(Material for this exercise):
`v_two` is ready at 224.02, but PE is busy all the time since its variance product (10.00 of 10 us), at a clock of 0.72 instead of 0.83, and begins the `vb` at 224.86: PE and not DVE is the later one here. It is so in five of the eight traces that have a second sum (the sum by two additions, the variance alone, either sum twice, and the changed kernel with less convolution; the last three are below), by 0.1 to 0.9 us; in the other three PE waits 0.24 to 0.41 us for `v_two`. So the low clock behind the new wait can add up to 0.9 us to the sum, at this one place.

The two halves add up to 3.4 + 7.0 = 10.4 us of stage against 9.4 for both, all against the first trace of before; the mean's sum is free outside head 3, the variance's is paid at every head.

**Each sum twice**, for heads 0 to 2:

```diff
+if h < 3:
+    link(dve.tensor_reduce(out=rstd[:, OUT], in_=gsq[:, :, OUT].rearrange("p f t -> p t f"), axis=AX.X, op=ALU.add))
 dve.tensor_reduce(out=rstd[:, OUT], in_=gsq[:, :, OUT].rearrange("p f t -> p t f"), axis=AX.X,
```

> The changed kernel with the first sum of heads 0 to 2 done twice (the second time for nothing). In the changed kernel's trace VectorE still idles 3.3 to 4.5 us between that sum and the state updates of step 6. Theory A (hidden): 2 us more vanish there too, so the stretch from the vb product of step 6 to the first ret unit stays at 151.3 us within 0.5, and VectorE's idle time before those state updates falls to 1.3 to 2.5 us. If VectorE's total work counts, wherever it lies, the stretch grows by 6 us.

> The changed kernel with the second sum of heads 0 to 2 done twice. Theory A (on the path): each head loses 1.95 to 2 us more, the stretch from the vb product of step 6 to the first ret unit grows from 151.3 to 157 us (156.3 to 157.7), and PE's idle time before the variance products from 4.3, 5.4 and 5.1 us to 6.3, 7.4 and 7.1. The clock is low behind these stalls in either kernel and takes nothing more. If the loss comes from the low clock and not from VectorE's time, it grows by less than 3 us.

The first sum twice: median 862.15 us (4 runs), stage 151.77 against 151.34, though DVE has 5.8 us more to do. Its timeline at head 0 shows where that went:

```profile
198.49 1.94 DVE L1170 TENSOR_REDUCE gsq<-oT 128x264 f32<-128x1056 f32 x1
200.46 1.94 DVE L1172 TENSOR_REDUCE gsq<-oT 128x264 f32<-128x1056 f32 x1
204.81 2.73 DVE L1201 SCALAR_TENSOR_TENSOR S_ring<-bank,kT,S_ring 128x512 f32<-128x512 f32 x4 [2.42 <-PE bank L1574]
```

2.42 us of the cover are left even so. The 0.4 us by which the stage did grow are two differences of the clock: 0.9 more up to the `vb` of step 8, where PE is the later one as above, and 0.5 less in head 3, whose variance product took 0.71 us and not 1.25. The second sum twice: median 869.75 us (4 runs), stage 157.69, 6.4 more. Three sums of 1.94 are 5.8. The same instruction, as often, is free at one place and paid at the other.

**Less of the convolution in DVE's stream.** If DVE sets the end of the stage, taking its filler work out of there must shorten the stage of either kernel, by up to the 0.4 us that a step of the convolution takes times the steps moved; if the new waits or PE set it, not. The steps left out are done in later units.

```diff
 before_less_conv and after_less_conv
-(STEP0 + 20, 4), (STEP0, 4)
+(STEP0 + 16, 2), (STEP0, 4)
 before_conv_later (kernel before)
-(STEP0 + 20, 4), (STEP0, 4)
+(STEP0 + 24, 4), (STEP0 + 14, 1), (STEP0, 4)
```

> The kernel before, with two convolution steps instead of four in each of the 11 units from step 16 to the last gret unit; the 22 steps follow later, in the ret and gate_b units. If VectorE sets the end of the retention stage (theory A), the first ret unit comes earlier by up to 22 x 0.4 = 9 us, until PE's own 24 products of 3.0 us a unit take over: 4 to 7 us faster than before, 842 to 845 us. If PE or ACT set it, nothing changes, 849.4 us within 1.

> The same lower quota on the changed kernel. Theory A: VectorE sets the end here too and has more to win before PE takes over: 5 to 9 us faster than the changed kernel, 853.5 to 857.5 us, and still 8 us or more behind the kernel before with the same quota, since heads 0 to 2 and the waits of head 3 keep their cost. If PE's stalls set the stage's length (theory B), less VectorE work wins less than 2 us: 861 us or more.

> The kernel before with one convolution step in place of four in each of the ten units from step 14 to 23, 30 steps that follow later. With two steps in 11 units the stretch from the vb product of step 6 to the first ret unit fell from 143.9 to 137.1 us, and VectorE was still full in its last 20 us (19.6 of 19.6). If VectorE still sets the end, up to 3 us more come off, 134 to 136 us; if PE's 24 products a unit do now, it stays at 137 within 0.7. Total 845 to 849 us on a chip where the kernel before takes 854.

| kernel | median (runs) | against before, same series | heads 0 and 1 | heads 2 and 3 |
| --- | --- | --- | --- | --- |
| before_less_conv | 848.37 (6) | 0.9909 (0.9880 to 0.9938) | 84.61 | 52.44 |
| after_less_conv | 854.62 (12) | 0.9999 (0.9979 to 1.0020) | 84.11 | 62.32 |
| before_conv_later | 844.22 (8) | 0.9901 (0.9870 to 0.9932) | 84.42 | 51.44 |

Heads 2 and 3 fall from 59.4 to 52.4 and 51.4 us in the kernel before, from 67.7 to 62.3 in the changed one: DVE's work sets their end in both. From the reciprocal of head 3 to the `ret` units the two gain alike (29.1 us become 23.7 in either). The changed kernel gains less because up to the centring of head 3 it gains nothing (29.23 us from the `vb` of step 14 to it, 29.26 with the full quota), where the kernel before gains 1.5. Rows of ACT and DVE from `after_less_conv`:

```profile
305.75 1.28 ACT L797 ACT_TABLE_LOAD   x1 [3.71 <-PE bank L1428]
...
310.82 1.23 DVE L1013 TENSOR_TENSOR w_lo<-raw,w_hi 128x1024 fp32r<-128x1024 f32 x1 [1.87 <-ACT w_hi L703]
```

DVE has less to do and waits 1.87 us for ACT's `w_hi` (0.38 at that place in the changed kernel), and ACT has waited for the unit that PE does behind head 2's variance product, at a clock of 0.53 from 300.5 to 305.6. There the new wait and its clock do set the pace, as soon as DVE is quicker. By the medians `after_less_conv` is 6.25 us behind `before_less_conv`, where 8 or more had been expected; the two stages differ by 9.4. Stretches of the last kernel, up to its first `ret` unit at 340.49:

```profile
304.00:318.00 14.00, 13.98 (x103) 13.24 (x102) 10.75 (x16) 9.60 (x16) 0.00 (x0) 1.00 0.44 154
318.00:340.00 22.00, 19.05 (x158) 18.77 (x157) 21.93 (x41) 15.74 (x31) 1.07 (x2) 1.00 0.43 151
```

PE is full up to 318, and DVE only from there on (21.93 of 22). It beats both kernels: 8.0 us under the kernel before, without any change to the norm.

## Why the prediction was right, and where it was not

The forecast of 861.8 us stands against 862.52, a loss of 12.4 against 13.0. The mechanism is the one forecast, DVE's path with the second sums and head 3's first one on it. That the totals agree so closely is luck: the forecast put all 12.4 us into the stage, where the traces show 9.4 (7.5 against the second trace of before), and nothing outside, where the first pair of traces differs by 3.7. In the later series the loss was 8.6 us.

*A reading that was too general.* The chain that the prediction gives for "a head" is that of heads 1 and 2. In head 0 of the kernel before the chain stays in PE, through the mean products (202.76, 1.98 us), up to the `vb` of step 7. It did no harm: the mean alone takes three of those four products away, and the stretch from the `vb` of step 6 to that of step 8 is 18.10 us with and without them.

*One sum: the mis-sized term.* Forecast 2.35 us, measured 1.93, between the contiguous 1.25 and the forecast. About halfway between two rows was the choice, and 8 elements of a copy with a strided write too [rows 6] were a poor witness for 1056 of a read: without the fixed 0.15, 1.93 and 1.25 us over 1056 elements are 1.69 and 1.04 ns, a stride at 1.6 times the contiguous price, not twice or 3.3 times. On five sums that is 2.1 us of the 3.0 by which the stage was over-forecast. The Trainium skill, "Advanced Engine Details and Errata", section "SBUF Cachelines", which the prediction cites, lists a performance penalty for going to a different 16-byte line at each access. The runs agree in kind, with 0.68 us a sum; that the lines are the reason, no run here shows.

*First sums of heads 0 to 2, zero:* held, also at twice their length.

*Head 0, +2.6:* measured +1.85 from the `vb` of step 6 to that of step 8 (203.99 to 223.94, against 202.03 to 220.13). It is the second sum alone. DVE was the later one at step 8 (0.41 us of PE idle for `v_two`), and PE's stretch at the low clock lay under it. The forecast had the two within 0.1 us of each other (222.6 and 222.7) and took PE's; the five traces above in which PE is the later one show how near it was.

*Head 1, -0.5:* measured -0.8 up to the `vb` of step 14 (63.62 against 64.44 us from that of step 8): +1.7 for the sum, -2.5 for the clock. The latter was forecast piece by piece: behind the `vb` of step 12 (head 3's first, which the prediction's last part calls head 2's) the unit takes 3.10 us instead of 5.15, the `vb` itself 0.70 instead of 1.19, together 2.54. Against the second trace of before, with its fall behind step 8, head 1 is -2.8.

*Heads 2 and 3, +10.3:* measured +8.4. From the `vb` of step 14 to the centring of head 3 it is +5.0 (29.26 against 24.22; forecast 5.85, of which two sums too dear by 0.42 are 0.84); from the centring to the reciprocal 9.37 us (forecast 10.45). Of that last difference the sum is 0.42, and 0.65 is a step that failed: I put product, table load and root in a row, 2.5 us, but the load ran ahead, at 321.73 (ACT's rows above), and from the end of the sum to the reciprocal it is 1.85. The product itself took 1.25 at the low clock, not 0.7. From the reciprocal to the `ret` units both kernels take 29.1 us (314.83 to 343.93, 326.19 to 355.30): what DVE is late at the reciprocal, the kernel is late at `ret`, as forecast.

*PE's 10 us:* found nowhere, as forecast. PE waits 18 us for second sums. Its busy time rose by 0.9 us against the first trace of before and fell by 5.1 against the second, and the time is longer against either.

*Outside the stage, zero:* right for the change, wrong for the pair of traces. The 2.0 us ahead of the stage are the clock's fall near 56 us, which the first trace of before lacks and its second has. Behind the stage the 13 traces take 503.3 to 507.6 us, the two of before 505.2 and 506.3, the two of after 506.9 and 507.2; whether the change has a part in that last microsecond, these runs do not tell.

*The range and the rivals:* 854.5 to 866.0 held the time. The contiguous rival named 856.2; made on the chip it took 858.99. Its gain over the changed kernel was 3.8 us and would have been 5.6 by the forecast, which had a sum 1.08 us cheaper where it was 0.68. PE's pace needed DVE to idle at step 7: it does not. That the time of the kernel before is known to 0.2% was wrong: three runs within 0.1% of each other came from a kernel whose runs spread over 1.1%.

==

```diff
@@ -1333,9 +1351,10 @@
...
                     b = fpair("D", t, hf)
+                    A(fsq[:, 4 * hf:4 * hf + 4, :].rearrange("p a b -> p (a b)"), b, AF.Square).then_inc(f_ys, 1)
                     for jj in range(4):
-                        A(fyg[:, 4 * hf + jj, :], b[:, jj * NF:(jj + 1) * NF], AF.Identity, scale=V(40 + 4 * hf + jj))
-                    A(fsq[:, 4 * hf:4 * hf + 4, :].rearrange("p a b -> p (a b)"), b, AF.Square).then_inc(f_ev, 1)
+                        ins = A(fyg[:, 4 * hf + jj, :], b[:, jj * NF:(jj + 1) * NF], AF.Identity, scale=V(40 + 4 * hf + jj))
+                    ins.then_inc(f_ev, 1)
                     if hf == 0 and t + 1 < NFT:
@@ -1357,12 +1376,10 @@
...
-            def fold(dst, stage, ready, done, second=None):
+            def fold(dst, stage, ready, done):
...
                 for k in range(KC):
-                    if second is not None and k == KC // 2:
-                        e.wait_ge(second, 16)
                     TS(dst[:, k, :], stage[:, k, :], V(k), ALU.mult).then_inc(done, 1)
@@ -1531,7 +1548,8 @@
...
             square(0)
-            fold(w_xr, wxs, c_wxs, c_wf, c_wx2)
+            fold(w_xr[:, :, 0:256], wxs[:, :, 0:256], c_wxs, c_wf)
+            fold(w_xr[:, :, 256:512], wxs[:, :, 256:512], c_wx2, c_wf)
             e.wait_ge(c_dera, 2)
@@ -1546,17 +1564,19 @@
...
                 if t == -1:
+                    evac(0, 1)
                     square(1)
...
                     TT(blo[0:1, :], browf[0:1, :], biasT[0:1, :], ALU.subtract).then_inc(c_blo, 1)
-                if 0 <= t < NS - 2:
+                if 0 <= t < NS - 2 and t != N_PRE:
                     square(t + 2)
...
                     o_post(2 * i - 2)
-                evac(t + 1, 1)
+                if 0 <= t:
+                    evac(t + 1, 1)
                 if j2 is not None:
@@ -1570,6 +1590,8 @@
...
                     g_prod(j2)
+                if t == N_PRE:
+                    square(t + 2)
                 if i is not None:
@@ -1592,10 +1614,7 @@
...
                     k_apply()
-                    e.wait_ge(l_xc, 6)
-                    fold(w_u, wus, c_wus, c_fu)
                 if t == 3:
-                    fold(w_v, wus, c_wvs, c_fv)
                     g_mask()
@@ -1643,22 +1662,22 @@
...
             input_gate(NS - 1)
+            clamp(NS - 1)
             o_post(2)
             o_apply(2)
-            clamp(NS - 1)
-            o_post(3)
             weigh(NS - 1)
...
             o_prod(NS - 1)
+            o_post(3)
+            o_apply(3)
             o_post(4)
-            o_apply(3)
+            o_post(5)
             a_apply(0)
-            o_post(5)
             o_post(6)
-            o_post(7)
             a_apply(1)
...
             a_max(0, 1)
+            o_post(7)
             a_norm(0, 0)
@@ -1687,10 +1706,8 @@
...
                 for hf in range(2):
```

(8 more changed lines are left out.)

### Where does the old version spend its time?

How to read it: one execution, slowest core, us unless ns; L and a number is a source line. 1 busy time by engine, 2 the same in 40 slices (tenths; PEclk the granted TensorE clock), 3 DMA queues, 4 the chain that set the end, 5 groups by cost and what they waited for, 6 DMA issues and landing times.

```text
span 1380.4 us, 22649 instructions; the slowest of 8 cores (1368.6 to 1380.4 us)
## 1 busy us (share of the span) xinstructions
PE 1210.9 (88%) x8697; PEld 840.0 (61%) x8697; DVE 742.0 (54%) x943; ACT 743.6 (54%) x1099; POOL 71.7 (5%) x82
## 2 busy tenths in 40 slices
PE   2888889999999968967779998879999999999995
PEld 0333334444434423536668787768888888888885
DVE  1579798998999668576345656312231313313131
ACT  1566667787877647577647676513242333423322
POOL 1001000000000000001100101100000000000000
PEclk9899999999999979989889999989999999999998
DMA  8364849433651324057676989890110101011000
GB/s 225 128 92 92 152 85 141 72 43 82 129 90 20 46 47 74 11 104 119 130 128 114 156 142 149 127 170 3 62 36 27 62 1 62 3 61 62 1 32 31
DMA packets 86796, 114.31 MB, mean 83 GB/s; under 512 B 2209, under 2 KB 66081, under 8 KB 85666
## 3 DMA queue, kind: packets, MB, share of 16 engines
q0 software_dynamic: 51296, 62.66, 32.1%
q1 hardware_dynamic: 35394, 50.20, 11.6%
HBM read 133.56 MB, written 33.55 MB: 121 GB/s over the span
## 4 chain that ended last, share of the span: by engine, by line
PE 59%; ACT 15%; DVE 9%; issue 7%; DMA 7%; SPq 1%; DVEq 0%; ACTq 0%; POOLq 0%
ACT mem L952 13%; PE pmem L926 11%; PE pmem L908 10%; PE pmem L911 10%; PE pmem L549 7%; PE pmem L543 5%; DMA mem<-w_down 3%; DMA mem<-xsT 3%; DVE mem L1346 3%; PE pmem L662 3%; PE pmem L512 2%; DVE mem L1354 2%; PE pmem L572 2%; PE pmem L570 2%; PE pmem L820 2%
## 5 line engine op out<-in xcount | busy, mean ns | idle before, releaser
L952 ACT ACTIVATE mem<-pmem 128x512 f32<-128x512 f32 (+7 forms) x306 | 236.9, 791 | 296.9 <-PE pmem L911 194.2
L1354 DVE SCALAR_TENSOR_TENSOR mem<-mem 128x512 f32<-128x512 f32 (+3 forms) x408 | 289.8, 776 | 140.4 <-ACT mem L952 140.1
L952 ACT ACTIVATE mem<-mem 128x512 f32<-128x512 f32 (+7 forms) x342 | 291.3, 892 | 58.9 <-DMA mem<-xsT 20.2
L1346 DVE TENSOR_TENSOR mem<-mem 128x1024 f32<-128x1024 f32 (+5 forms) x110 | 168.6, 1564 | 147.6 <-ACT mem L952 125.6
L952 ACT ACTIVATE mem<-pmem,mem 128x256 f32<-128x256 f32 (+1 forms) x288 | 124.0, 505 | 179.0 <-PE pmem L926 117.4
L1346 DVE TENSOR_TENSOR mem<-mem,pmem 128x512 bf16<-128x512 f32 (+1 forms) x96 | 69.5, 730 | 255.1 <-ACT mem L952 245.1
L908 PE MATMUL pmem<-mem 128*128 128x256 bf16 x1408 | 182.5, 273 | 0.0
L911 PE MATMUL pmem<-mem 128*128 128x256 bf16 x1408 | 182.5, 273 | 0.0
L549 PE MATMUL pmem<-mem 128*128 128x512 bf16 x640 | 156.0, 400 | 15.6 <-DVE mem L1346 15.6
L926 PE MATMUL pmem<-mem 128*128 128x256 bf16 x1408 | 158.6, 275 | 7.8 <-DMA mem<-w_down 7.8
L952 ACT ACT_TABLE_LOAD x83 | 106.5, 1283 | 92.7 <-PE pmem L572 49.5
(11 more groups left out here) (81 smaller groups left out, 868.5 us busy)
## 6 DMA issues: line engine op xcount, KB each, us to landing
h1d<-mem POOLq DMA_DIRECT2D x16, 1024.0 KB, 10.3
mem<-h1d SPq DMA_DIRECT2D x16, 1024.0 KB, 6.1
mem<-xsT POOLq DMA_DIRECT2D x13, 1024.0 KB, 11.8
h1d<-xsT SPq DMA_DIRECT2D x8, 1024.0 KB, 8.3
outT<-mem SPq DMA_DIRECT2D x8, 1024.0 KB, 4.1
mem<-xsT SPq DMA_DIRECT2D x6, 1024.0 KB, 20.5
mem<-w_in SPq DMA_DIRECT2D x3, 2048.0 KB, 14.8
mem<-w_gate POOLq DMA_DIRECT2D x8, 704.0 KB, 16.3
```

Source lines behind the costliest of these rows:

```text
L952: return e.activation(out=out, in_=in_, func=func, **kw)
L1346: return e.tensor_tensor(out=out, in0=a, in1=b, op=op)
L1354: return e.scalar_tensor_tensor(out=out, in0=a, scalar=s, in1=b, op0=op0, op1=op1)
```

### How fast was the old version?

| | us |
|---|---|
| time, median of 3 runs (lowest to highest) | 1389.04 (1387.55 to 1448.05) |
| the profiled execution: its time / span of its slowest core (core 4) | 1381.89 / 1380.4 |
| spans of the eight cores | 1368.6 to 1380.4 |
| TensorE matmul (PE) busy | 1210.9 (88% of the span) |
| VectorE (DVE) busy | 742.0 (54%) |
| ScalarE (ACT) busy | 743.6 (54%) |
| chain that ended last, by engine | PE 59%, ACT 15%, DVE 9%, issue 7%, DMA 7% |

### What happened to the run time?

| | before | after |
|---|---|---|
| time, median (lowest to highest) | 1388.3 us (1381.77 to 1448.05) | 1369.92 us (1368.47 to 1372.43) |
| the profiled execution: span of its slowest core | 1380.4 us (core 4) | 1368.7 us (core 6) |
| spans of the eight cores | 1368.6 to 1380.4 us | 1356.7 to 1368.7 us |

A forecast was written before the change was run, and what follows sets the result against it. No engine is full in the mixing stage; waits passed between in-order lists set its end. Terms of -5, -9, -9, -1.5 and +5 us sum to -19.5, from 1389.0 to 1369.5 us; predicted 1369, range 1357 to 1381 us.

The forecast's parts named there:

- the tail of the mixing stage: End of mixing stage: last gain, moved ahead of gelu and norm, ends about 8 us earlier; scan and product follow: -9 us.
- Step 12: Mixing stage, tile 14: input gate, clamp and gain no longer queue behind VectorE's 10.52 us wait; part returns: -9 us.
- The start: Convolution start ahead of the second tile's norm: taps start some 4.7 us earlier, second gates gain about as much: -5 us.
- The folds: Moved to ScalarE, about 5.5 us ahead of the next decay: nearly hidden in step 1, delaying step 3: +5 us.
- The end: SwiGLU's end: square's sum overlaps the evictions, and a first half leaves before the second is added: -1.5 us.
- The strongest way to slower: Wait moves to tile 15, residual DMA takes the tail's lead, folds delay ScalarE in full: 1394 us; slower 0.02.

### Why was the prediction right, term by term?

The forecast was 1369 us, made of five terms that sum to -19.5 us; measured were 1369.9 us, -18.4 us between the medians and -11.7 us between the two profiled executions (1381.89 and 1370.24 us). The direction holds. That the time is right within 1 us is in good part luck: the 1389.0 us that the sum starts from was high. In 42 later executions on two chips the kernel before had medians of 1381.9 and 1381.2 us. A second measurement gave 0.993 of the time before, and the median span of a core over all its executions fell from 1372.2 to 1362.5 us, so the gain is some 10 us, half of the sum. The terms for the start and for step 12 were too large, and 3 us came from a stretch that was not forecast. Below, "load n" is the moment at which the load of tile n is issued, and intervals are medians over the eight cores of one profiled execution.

(Assignment): Display each line of the data where "held" occurs.

(Answer box):
*First sums of heads 0 to 2, zero:* held, also at twice their length.
*The range and the rivals:* 854.5 to 866.0 held the time. The contiguous rival named 856.2; made on the chip it took 858.99. Its gain over the changed kernel was 3.8 us and would have been 5.6 by the forecast, which had a sum 1.08 us cheaper where it was 0.68. PE's pace needed DVE to idle at step 7: it does not. That the time of the kernel before is known to 0.2% was wrong: three runs within 0.1% of each other came from a kernel whose runs spread over 1.1%.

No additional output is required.